Could you copy every line of the data that contains "bitcast"?

═══ Dataset ═══

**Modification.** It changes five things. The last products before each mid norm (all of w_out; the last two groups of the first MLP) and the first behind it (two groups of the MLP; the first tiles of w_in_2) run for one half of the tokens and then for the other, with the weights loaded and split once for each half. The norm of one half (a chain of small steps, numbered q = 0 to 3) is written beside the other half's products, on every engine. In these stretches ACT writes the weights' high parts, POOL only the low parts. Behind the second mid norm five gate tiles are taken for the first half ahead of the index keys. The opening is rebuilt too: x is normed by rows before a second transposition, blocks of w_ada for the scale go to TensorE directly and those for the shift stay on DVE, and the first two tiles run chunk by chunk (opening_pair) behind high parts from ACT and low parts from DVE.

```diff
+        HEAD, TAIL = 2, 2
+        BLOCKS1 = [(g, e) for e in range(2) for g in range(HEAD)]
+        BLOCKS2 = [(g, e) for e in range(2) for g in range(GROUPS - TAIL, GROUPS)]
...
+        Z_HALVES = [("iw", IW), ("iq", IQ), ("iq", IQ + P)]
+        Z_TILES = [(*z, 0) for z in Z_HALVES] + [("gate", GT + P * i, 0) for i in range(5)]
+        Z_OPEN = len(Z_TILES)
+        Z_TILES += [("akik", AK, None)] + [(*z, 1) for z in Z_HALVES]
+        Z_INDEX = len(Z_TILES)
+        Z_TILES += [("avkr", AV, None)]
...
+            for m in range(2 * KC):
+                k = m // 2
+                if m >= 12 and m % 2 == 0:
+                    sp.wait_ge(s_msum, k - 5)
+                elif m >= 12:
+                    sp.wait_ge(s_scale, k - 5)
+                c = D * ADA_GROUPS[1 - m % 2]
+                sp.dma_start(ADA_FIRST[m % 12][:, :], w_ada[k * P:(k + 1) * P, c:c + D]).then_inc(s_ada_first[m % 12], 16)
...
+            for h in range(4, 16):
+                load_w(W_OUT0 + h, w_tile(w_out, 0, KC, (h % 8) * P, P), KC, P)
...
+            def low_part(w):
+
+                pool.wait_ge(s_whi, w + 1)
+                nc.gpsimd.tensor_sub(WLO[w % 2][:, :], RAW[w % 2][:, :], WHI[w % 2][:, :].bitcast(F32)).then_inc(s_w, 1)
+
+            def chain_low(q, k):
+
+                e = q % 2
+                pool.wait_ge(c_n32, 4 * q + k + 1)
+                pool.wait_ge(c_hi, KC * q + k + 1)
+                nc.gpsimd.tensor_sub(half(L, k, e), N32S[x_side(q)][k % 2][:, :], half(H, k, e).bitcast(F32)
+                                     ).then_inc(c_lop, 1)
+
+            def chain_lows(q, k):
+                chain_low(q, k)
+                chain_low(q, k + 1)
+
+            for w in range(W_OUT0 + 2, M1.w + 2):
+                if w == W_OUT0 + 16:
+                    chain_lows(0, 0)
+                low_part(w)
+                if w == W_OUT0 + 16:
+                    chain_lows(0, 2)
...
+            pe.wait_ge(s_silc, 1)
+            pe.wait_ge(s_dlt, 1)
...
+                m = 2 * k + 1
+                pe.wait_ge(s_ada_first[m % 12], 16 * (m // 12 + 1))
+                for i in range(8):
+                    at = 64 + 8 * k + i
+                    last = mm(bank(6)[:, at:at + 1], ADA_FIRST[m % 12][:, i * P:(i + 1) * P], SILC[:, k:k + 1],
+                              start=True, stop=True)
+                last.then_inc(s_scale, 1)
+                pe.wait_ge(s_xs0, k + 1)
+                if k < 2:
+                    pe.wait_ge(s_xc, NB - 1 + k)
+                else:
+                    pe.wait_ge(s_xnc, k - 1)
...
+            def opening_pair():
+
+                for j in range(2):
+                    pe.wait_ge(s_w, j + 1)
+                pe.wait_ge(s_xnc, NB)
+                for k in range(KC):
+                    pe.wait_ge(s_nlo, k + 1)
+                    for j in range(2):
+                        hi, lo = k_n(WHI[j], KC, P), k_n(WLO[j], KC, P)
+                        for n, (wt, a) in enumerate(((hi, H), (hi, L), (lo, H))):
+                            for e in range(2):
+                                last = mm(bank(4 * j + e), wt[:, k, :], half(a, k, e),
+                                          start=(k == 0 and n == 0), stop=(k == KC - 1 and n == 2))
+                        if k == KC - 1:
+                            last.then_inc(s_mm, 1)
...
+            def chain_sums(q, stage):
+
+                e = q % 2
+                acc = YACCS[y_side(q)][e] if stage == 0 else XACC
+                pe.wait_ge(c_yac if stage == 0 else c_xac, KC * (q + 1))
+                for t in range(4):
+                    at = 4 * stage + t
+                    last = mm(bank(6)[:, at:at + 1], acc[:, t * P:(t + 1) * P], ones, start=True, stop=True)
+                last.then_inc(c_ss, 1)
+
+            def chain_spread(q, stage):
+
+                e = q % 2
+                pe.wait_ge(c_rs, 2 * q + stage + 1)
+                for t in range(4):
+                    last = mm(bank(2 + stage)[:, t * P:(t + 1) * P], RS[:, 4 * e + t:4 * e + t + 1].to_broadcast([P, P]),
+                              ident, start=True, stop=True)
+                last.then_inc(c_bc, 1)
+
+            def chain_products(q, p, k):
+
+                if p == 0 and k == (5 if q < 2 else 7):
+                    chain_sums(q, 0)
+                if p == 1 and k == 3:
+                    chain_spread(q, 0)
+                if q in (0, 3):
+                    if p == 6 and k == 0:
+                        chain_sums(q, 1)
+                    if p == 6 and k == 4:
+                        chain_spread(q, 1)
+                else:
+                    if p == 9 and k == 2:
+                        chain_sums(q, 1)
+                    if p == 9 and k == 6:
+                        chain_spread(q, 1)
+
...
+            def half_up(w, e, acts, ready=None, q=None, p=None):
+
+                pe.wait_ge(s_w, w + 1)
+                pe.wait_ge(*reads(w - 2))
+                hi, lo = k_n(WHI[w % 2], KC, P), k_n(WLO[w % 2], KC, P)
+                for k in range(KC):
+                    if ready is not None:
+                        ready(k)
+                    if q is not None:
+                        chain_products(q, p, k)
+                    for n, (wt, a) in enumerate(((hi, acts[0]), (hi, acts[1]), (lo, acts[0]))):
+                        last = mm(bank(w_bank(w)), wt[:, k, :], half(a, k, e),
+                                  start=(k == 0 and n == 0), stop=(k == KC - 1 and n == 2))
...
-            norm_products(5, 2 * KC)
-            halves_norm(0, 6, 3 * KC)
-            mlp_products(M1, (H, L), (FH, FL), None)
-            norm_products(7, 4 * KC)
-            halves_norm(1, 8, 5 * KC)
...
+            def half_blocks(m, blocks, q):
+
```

═══

§ Final answer
+                nc.gpsimd.tensor_sub(WLO[w % 2][:, :], RAW[w % 2][:, :], WHI[w % 2][:, :].bitcast(F32)).then_inc(s_w, 1)
+                nc.gpsimd.tensor_sub(half(L, k, e), N32S[x_side(q)][k % 2][:, :], half(H, k, e).bitcast(F32)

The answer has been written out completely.